= ABOUT THIS EXERCISE =
All records are to be printed exactly as they appear.

------------------------------

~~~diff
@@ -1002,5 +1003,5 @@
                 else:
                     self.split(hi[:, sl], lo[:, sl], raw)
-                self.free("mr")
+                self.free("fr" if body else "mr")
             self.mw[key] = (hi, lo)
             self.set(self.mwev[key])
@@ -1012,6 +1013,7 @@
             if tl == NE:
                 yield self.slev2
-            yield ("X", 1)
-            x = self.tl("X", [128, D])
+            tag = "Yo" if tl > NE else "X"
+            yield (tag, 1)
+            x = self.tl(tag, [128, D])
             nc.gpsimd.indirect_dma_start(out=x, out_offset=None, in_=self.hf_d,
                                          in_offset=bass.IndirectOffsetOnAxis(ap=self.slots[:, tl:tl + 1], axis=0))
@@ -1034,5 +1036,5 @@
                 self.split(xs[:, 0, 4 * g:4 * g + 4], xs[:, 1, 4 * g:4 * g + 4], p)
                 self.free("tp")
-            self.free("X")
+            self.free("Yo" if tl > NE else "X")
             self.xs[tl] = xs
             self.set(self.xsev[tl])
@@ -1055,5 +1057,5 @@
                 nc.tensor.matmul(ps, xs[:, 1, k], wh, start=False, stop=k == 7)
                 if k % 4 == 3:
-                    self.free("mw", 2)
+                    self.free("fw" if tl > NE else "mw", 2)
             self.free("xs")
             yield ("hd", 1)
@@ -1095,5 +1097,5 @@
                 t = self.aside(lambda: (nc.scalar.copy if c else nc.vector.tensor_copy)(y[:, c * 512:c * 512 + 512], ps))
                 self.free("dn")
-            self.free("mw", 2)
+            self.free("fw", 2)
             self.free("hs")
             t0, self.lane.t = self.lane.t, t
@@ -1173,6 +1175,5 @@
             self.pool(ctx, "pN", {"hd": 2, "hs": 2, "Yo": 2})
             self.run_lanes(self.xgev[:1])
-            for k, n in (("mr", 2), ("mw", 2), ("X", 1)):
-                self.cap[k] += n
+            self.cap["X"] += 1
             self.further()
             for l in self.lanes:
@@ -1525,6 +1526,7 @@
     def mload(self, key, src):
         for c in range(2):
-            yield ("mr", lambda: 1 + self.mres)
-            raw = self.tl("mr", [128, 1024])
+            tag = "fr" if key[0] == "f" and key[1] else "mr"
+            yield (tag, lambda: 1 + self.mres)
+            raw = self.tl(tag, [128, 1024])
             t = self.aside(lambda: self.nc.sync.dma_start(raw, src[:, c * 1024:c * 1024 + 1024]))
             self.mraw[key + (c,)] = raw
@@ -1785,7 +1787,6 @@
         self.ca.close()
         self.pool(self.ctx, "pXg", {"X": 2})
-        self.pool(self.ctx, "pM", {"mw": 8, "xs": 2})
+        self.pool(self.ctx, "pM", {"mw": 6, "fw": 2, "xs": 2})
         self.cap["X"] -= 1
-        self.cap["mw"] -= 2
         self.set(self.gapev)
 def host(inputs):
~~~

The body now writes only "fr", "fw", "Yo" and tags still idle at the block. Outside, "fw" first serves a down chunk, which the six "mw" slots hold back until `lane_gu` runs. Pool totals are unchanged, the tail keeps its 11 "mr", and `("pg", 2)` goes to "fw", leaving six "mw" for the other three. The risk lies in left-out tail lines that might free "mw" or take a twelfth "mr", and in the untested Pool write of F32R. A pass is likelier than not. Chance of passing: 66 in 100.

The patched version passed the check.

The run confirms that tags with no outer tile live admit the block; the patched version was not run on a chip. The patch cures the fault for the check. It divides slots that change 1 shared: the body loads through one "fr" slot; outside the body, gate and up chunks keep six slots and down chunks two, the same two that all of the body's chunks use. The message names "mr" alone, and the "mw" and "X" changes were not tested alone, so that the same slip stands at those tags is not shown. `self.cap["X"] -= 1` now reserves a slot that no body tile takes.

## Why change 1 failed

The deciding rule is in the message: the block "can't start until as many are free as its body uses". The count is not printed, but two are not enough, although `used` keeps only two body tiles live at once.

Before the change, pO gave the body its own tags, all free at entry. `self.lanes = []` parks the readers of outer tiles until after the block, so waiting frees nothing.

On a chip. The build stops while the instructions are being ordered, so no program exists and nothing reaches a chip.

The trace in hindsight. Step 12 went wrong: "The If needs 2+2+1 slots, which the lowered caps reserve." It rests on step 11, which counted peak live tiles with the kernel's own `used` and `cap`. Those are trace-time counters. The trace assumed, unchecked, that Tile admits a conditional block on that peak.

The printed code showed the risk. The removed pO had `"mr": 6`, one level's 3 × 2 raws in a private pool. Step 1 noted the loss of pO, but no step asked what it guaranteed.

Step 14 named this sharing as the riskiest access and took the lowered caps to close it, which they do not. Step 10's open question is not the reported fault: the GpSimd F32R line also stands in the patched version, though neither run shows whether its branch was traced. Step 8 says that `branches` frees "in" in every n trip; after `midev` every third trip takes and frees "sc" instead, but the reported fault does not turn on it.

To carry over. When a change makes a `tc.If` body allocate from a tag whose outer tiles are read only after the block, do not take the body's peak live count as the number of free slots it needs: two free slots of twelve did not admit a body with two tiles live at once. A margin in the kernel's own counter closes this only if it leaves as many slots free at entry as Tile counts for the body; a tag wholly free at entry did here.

------------------------------

= THE ANSWER =
~~~diff
@@ -1002,5 +1003,5 @@
                 else:
                     self.split(hi[:, sl], lo[:, sl], raw)
-                self.free("mr")
+                self.free("fr" if body else "mr")
             self.mw[key] = (hi, lo)
             self.set(self.mwev[key])
@@ -1012,6 +1013,7 @@
             if tl == NE:
                 yield self.slev2
-            yield ("X", 1)
-            x = self.tl("X", [128, D])
+            tag = "Yo" if tl > NE else "X"
+            yield (tag, 1)
+            x = self.tl(tag, [128, D])
             nc.gpsimd.indirect_dma_start(out=x, out_offset=None, in_=self.hf_d,
                                          in_offset=bass.IndirectOffsetOnAxis(ap=self.slots[:, tl:tl + 1], axis=0))
@@ -1034,5 +1036,5 @@
                 self.split(xs[:, 0, 4 * g:4 * g + 4], xs[:, 1, 4 * g:4 * g + 4], p)
                 self.free("tp")
-            self.free("X")
+            self.free("Yo" if tl > NE else "X")
             self.xs[tl] = xs
             self.set(self.xsev[tl])
@@ -1055,5 +1057,5 @@
                 nc.tensor.matmul(ps, xs[:, 1, k], wh, start=False, stop=k == 7)
                 if k % 4 == 3:
-                    self.free("mw", 2)
+                    self.free("fw" if tl > NE else "mw", 2)
             self.free("xs")
             yield ("hd", 1)
@@ -1095,5 +1097,5 @@
                 t = self.aside(lambda: (nc.scalar.copy if c else nc.vector.tensor_copy)(y[:, c * 512:c * 512 + 512], ps))
                 self.free("dn")
-            self.free("mw", 2)
+            self.free("fw", 2)
             self.free("hs")
             t0, self.lane.t = self.lane.t, t
@@ -1173,6 +1175,5 @@
             self.pool(ctx, "pN", {"hd": 2, "hs": 2, "Yo": 2})
             self.run_lanes(self.xgev[:1])
-            for k, n in (("mr", 2), ("mw", 2), ("X", 1)):
-                self.cap[k] += n
+            self.cap["X"] += 1
             self.further()
             for l in self.lanes:
@@ -1525,6 +1526,7 @@
     def mload(self, key, src):
         for c in range(2):
-            yield ("mr", lambda: 1 + self.mres)
-            raw = self.tl("mr", [128, 1024])
+            tag = "fr" if key[0] == "f" and key[1] else "mr"
+            yield (tag, lambda: 1 + self.mres)
+            raw = self.tl(tag, [128, 1024])
             t = self.aside(lambda: self.nc.sync.dma_start(raw, src[:, c * 1024:c * 1024 + 1024]))
             self.mraw[key + (c,)] = raw
@@ -1785,7 +1787,6 @@
         self.ca.close()
         self.pool(self.ctx, "pXg", {"X": 2})
-        self.pool(self.ctx, "pM", {"mw": 8, "xs": 2})
+        self.pool(self.ctx, "pM", {"mw": 6, "fw": 2, "xs": 2})
         self.cap["X"] -= 1
-        self.cap["mw"] -= 2
         self.set(self.gapev)
 def host(inputs):
~~~

The body now writes only "fr", "fw", "Yo" and tags still idle at the block. Outside, "fw" first serves a down chunk, which the six "mw" slots hold back until `lane_gu` runs. Pool totals are unchanged, the tail keeps its 11 "mr", and `("pg", 2)` goes to "fw", leaving six "mw" for the other three. The risk lies in left-out tail lines that might free "mw" or take a twelfth "mr", and in the untested Pool write of F32R. A pass is likelier than not. Chance of passing: 66 in 100.

The patched version passed the check.

The run confirms that tags with no outer tile live admit the block; the patched version was not run on a chip. The patch cures the fault for the check. It divides slots that change 1 shared: the body loads through one "fr" slot; outside the body, gate and up chunks keep six slots and down chunks two, the same two that all of the body's chunks use. The message names "mr" alone, and the "mw" and "X" changes were not tested alone, so that the same slip stands at those tags is not shown. `self.cap["X"] -= 1` now reserves a slot that no body tile takes.

## Why change 1 failed

The deciding rule is in the message: the block "can't start until as many are free as its body uses". The count is not printed, but two are not enough, although `used` keeps only two body tiles live at once.

Before the change, pO gave the body its own tags, all free at entry. `self.lanes = []` parks the readers of outer tiles until after the block, so waiting frees nothing.

On a chip. The build stops while the instructions are being ordered, so no program exists and nothing reaches a chip.

The trace in hindsight. Step 12 went wrong: "The If needs 2+2+1 slots, which the lowered caps reserve." It rests on step 11, which counted peak live tiles with the kernel's own `used` and `cap`. Those are trace-time counters. The trace assumed, unchecked, that Tile admits a conditional block on that peak.

The printed code showed the risk. The removed pO had `"mr": 6`, one level's 3 × 2 raws in a private pool. Step 1 noted the loss of pO, but no step asked what it guaranteed.

Step 14 named this sharing as the riskiest access and took the lowered caps to close it, which they do not. Step 10's open question is not the reported fault: the GpSimd F32R line also stands in the patched version, though neither run shows whether its branch was traced. Step 8 says that `branches` frees "in" in every n trip; after `midev` every third trip takes and frees "sc" instead, but the reported fault does not turn on it.

To carry over. When a change makes a `tc.If` body allocate from a tag whose outer tiles are read only after the block, do not take the body's peak live count as the number of free slots it needs: two free slots of twelve did not admit a body with two tiles live at once. A margin in the kernel's own counter closes this only if it leaves as many slots free at entry as Tile counts for the body; a tag wholly free at entry did here.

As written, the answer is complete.